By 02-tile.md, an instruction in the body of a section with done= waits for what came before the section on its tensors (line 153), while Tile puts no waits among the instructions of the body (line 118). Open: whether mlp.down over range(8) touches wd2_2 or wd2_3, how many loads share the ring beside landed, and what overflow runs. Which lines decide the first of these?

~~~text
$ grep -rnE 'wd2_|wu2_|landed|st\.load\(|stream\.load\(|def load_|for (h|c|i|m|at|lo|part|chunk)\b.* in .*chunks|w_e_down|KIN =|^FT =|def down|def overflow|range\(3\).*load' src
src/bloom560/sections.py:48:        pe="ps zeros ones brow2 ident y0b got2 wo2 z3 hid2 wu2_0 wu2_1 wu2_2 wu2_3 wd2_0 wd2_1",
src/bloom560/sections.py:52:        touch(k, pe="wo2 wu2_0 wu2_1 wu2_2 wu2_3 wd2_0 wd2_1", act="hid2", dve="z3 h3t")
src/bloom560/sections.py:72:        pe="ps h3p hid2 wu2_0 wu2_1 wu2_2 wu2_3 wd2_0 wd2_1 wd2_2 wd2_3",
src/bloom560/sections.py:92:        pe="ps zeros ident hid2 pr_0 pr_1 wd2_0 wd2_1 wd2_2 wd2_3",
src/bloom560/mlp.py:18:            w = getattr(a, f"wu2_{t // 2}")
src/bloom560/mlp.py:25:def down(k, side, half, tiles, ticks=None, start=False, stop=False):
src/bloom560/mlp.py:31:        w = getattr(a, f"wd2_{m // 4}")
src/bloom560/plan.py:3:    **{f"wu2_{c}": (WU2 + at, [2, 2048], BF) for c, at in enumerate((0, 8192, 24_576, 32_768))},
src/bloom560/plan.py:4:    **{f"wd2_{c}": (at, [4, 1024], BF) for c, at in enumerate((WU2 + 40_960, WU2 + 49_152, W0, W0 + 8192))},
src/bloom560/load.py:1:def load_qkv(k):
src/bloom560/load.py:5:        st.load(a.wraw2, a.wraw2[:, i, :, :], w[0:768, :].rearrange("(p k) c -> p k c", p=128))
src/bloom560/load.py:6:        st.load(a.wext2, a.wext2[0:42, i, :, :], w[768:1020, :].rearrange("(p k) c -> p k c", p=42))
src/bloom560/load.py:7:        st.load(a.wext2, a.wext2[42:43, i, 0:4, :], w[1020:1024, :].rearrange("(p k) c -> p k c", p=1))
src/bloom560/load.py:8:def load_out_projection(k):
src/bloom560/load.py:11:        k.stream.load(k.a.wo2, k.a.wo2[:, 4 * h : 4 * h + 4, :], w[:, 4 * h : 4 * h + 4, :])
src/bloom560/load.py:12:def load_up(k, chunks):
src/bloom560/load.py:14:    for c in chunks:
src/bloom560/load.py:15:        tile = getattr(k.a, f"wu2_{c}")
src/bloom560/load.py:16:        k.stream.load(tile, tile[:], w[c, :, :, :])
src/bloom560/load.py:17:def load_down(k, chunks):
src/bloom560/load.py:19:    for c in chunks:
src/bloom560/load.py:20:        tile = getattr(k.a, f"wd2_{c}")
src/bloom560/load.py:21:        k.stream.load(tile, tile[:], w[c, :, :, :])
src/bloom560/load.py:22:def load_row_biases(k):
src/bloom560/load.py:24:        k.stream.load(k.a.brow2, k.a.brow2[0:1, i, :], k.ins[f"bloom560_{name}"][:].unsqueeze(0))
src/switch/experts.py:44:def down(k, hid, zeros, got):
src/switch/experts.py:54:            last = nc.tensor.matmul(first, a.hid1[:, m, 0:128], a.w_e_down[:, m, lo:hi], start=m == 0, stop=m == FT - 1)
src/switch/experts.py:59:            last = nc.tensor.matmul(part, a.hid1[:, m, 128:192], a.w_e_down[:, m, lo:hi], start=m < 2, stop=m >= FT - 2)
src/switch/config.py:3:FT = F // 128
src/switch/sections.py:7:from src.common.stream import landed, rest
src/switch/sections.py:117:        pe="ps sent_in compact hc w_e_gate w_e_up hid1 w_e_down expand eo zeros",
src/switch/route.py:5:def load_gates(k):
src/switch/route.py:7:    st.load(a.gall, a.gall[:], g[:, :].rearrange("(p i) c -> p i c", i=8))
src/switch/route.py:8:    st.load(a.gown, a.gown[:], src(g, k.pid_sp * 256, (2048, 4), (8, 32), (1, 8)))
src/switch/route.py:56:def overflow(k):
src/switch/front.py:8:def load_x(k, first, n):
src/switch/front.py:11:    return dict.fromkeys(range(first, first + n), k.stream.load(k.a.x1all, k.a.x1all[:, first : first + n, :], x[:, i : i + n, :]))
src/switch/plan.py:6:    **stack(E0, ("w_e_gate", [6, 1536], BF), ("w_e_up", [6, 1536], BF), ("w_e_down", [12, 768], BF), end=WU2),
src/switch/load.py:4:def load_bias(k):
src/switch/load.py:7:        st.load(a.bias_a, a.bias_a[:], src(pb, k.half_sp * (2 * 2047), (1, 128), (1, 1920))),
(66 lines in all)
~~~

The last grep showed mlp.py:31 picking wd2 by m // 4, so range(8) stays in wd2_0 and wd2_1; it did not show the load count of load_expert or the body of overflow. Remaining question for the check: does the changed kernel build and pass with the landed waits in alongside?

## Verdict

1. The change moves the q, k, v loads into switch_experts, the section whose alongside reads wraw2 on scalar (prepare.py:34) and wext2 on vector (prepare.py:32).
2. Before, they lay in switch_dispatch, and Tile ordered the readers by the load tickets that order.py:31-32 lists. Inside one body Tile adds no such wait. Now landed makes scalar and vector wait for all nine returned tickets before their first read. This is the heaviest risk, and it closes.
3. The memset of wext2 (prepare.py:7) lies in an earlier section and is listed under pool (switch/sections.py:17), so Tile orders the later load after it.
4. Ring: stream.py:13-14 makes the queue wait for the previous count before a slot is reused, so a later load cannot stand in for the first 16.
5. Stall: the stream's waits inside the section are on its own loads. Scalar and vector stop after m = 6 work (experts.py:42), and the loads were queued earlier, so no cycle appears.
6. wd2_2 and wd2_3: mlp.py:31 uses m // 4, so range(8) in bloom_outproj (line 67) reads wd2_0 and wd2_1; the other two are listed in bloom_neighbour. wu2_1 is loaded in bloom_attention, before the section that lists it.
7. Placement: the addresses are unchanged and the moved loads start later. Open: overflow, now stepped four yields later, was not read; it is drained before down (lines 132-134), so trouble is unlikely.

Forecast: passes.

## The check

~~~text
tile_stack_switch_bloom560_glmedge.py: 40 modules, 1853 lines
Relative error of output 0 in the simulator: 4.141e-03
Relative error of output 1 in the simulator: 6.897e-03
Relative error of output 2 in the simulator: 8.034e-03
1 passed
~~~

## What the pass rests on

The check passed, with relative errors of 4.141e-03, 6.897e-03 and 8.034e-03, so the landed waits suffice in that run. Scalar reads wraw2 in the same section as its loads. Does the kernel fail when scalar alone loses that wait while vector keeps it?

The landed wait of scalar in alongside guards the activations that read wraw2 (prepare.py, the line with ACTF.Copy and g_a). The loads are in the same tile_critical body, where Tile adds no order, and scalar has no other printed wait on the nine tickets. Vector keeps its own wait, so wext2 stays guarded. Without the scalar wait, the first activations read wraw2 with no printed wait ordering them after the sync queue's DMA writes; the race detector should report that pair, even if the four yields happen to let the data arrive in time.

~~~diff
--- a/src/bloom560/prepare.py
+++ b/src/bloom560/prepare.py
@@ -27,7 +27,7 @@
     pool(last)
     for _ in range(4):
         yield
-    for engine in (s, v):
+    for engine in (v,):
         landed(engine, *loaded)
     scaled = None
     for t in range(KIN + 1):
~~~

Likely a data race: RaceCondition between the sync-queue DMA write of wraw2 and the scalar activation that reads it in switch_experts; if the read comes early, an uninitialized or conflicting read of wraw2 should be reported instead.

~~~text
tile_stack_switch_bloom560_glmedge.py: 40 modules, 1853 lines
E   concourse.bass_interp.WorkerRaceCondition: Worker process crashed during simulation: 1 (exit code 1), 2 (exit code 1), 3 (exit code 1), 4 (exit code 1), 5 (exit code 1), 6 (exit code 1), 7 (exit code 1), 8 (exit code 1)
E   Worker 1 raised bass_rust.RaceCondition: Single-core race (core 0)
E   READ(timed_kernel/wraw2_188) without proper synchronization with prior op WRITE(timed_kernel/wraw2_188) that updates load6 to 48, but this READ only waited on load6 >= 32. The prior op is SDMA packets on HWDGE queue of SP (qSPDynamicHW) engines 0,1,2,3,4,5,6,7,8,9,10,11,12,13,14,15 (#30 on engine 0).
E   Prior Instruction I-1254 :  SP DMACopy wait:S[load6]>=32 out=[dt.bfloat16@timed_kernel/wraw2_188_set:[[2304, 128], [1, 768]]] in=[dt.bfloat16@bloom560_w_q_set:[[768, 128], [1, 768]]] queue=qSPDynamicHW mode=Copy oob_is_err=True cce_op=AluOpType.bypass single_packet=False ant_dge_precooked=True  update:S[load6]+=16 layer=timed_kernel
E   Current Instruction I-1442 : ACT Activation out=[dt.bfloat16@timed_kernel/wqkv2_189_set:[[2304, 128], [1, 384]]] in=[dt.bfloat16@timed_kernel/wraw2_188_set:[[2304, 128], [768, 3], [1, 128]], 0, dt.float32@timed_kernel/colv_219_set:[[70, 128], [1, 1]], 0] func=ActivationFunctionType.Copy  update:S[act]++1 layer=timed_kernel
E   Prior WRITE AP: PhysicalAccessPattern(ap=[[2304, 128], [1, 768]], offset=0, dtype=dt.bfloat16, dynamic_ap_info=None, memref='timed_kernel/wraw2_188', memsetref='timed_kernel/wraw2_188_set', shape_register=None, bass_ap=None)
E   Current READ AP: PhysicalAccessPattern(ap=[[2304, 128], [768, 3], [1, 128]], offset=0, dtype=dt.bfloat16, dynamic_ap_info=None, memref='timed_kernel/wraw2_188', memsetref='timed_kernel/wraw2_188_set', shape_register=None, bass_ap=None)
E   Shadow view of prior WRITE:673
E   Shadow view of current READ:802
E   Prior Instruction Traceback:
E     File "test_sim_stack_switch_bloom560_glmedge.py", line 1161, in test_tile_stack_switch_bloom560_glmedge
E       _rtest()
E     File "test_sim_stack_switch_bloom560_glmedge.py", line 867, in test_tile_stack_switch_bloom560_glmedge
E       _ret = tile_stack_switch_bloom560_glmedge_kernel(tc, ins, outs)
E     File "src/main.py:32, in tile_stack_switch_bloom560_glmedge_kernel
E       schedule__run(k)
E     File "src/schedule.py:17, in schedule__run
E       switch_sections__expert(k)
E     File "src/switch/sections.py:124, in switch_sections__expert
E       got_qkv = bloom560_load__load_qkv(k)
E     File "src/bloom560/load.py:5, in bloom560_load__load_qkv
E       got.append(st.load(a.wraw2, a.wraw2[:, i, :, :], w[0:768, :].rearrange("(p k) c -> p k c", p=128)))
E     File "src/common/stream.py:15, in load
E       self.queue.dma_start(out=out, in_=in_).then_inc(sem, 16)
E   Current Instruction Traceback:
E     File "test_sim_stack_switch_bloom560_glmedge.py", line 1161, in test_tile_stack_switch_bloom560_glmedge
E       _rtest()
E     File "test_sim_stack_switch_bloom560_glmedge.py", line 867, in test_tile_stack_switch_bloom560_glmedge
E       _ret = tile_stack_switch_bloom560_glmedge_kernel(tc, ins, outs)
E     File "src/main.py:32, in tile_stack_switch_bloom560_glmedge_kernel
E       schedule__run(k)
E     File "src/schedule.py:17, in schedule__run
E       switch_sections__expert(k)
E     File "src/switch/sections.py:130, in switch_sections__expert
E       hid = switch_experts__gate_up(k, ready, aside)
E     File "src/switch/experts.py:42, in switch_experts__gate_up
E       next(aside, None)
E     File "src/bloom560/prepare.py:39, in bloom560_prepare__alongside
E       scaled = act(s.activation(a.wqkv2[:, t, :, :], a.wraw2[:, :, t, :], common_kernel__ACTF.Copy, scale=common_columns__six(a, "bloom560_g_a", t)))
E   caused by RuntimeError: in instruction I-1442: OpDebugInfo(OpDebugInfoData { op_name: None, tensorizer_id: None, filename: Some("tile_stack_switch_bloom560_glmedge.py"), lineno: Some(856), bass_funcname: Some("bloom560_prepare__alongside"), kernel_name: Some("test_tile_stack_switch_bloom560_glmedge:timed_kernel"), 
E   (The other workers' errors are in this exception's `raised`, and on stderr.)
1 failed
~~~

----------

Your answer should consist only of the lines above between the line holding "a.bias_a[:], src(pb, k.half_sp" and the line holding "1. The change", inclusive, each transcribed exactly.

## ANSWER BOX:
src/switch/load.py:7:        st.load(a.bias_a, a.bias_a[:], src(pb, k.half_sp * (2 * 2047), (1, 128), (1, 1920))),
(66 lines in all)
~~~

The last grep showed mlp.py:31 picking wd2 by m // 4, so range(8) stays in wd2_0 and wd2_1; it did not show the load count of load_expert or the body of overflow. Remaining question for the check: does the changed kernel build and pass with the landed waits in alongside?

## Verdict

1. The change moves the q, k, v loads into switch_experts, the section whose alongside reads wraw2 on scalar (prepare.py:34) and wext2 on vector (prepare.py:32).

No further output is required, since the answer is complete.